*Task to carry out*
Work out how many lines of the data contain "return" and reply with that number alone.
***** Provided entries *****
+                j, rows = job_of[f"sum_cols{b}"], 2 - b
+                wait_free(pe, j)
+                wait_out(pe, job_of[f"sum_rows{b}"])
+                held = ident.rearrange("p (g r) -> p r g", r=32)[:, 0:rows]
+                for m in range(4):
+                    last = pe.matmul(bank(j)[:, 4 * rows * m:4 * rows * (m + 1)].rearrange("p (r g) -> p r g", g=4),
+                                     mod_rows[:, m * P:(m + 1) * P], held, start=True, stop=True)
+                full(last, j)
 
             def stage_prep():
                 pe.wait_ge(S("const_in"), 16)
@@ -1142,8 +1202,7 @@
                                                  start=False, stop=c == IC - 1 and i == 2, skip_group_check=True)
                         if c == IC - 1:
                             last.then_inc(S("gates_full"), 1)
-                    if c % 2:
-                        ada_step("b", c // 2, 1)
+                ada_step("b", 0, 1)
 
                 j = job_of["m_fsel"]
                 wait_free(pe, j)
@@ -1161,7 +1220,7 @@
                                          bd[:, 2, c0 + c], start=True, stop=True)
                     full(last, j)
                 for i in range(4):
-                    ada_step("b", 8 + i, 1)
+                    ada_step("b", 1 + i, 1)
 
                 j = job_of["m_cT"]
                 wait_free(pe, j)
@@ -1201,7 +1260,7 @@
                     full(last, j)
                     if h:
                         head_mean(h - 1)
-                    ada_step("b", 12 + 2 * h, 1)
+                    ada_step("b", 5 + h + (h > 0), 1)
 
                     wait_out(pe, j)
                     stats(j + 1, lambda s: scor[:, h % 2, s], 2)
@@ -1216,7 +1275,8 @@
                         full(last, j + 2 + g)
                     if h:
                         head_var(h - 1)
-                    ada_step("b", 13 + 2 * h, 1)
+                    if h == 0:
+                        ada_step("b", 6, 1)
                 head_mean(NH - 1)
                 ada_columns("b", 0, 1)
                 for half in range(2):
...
*****
***** Provided entries *****
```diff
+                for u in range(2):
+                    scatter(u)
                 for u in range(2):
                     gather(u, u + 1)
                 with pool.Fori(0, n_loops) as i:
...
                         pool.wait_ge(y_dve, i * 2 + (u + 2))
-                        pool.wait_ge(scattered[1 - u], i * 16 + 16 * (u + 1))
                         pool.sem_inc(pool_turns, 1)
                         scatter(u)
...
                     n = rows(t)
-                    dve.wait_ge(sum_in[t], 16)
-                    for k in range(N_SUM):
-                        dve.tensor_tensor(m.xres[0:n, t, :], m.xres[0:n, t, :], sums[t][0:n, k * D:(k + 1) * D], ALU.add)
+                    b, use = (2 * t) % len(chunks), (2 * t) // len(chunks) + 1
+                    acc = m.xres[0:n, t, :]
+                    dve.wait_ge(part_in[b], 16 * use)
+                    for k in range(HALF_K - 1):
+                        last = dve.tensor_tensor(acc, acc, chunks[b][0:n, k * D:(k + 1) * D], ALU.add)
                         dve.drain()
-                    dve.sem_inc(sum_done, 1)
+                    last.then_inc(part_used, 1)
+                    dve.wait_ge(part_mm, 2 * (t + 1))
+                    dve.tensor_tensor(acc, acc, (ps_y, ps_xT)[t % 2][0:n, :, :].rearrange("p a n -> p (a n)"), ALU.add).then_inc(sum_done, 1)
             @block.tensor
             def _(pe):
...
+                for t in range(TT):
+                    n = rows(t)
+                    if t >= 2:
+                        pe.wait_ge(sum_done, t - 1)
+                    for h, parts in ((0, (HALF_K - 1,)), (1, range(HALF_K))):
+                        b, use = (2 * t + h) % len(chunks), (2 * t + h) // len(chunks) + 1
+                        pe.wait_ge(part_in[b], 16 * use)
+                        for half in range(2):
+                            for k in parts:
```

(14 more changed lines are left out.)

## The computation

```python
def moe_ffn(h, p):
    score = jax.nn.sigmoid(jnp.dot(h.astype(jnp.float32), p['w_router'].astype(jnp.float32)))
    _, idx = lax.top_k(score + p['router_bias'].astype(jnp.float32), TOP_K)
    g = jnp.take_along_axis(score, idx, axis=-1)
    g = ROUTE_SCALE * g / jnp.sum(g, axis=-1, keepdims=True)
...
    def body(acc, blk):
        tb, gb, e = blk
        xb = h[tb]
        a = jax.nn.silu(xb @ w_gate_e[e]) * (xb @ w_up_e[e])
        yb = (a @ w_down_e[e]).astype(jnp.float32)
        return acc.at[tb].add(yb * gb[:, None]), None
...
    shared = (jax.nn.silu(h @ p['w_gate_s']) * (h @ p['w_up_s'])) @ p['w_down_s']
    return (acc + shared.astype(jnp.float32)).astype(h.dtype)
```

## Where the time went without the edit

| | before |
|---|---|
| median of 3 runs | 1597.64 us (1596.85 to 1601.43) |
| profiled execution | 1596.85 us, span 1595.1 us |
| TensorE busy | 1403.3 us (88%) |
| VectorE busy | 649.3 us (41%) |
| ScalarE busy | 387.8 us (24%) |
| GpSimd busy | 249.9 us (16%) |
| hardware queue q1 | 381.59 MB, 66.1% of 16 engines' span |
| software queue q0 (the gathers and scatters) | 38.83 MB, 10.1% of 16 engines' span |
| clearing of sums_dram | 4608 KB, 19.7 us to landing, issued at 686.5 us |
*****
***** Provided entries *****
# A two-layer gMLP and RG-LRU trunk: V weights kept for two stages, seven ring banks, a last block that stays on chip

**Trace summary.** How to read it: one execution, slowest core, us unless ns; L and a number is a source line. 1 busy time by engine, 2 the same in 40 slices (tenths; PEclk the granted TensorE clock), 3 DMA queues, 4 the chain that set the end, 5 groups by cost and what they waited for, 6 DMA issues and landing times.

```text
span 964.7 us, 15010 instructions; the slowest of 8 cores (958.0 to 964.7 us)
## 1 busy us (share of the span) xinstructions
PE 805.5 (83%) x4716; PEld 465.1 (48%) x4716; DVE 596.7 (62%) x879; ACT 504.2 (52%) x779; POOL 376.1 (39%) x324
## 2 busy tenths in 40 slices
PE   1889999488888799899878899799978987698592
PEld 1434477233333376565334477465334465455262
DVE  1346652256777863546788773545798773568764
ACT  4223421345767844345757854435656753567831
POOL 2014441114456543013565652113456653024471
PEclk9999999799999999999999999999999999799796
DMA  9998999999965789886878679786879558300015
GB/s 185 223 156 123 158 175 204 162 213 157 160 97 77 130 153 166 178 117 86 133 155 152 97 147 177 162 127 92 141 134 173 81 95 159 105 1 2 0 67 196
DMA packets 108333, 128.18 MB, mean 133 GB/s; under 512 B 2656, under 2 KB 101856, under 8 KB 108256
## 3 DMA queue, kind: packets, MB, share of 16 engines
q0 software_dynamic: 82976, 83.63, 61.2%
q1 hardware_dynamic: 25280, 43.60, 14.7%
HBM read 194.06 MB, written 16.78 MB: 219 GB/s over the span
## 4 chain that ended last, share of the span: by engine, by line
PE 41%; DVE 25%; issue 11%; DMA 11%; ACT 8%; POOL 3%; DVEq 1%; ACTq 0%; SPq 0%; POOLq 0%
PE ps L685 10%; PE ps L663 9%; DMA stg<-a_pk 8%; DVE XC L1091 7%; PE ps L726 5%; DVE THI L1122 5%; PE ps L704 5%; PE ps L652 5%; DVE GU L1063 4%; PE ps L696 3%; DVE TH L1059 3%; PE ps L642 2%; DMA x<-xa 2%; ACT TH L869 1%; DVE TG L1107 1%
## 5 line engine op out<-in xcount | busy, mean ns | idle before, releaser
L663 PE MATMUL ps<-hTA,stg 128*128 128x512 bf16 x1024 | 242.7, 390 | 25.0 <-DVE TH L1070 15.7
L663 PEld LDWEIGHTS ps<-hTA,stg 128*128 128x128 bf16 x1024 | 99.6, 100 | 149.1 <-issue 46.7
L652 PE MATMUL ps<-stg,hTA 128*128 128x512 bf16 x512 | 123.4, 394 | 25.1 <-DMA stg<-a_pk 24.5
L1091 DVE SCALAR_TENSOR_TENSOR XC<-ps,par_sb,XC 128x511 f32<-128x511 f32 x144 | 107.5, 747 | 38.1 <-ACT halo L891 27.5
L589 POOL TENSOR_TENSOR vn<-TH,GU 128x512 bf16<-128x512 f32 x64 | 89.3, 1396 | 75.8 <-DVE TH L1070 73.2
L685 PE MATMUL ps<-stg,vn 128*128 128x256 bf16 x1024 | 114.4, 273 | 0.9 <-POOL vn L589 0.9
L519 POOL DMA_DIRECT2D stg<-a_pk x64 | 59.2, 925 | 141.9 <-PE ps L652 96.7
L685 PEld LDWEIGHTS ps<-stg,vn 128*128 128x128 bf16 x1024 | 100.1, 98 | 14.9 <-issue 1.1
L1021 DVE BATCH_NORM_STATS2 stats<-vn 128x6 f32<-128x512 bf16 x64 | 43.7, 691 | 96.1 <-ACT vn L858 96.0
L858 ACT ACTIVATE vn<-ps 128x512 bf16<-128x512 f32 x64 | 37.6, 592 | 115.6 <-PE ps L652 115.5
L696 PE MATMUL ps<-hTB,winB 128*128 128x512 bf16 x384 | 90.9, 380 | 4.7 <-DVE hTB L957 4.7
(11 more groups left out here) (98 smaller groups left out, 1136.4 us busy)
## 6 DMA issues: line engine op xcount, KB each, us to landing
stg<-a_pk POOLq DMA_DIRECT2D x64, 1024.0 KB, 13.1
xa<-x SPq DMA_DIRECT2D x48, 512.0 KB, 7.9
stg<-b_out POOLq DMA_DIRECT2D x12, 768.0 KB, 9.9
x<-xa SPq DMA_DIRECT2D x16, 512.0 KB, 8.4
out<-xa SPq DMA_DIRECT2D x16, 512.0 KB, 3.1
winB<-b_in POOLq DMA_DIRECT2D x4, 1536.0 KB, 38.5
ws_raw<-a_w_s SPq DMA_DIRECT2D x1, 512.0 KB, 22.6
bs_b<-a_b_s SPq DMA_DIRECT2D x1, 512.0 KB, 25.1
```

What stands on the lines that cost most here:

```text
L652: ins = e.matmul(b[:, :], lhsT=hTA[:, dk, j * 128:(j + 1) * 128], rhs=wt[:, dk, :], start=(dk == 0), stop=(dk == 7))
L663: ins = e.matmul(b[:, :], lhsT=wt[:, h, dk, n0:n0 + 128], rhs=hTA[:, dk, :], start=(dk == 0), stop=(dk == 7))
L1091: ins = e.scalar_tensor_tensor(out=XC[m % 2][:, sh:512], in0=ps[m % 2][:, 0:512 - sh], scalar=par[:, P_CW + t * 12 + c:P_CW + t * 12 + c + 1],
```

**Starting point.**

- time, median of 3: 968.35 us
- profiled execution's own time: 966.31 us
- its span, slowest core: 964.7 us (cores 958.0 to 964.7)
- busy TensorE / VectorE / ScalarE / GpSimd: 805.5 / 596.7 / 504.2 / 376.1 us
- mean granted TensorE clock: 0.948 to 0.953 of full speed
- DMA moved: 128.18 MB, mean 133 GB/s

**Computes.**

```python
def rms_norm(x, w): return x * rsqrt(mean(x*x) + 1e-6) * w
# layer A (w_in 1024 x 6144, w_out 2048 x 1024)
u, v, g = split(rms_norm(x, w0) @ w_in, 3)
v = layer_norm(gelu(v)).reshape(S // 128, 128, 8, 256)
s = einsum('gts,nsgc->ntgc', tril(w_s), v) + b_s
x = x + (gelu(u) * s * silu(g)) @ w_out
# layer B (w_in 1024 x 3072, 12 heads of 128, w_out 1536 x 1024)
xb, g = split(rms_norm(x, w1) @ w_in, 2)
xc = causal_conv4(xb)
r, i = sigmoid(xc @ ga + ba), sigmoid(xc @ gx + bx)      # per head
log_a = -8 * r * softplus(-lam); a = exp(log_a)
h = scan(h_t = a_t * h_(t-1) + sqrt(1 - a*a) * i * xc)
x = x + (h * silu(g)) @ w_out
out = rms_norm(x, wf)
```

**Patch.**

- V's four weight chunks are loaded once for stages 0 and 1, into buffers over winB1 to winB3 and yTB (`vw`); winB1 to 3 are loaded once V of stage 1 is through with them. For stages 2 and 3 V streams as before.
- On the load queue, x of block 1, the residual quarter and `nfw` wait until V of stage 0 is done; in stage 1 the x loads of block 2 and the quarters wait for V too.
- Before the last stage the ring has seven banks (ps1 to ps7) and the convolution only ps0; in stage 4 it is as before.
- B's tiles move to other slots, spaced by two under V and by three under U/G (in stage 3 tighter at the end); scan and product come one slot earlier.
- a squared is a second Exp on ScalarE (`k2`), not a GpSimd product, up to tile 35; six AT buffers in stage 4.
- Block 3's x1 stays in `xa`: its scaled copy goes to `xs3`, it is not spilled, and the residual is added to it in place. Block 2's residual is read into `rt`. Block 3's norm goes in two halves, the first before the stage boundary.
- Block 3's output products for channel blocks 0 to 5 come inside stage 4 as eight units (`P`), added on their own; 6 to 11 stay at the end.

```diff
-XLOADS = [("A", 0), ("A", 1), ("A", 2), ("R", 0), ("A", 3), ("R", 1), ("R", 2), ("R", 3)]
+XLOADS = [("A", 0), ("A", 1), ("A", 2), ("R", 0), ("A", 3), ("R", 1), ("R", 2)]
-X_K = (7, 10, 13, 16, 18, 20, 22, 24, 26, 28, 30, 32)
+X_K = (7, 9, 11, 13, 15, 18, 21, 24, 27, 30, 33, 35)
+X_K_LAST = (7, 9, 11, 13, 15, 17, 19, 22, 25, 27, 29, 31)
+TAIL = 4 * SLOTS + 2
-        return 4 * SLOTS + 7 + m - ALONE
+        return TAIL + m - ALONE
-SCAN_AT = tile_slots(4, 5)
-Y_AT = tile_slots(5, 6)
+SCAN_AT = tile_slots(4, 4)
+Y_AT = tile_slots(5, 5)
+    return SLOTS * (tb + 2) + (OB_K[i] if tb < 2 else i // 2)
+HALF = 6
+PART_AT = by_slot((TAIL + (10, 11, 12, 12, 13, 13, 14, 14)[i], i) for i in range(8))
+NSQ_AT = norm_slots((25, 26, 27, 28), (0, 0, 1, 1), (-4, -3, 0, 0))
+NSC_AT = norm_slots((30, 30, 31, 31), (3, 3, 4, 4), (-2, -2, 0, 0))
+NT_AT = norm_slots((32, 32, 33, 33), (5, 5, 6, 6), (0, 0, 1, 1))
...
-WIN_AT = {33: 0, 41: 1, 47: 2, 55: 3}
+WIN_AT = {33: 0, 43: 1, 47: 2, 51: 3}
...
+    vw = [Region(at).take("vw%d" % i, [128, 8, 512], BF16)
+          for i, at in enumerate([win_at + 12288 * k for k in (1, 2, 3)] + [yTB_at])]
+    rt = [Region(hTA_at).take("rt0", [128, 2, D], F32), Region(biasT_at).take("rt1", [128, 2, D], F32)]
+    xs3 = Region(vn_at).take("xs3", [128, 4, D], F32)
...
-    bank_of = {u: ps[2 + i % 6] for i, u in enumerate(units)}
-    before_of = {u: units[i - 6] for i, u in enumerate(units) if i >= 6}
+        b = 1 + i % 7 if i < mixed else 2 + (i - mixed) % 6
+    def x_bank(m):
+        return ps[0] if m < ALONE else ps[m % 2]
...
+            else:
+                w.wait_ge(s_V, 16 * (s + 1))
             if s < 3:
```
*****
*Exercise response*
7